§ Work to complete
A verbatim reproduction of the lines below, from the line containing "The easiest place" through the line containing "The trace in", both ends included, is the whole required output.

§ Extracted data

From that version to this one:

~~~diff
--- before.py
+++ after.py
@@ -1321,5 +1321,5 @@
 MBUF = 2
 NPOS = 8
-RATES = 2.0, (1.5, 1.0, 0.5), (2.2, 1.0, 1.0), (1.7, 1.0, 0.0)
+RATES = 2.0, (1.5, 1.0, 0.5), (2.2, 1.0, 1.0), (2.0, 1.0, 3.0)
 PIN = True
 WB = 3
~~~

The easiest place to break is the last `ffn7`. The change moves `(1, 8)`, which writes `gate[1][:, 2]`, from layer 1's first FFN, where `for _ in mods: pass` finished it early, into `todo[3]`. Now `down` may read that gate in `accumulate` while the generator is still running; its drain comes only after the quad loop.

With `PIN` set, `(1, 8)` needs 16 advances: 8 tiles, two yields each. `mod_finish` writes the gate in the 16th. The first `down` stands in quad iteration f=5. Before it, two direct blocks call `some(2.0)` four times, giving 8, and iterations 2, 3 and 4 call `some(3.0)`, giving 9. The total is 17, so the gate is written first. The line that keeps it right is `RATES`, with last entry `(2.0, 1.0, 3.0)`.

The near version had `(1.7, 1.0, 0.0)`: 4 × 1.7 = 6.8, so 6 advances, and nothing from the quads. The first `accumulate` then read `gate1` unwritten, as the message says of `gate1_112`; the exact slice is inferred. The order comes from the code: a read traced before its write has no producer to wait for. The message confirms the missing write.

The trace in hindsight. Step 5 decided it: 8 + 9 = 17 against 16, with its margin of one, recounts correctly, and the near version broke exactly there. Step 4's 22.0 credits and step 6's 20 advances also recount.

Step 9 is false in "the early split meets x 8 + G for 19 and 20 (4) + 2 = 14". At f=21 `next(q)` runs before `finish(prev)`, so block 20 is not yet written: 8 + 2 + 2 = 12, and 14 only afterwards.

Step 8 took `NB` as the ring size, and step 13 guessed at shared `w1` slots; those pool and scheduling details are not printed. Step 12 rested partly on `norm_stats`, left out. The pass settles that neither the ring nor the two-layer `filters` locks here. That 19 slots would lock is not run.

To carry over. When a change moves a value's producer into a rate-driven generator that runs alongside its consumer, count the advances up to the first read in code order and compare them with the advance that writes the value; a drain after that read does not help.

§ Result of this task
The easiest place to break is the last `ffn7`. The change moves `(1, 8)`, which writes `gate[1][:, 2]`, from layer 1's first FFN, where `for _ in mods: pass` finished it early, into `todo[3]`. Now `down` may read that gate in `accumulate` while the generator is still running; its drain comes only after the quad loop.

With `PIN` set, `(1, 8)` needs 16 advances: 8 tiles, two yields each. `mod_finish` writes the gate in the 16th. The first `down` stands in quad iteration f=5. Before it, two direct blocks call `some(2.0)` four times, giving 8, and iterations 2, 3 and 4 call `some(3.0)`, giving 9. The total is 17, so the gate is written first. The line that keeps it right is `RATES`, with last entry `(2.0, 1.0, 3.0)`.

The near version had `(1.7, 1.0, 0.0)`: 4 × 1.7 = 6.8, so 6 advances, and nothing from the quads. The first `accumulate` then read `gate1` unwritten, as the message says of `gate1_112`; the exact slice is inferred. The order comes from the code: a read traced before its write has no producer to wait for. The message confirms the missing write.

The trace in hindsight. Step 5 decided it: 8 + 9 = 17 against 16, with its margin of one, recounts correctly, and the near version broke exactly there. Step 4's 22.0 credits and step 6's 20 advances also recount.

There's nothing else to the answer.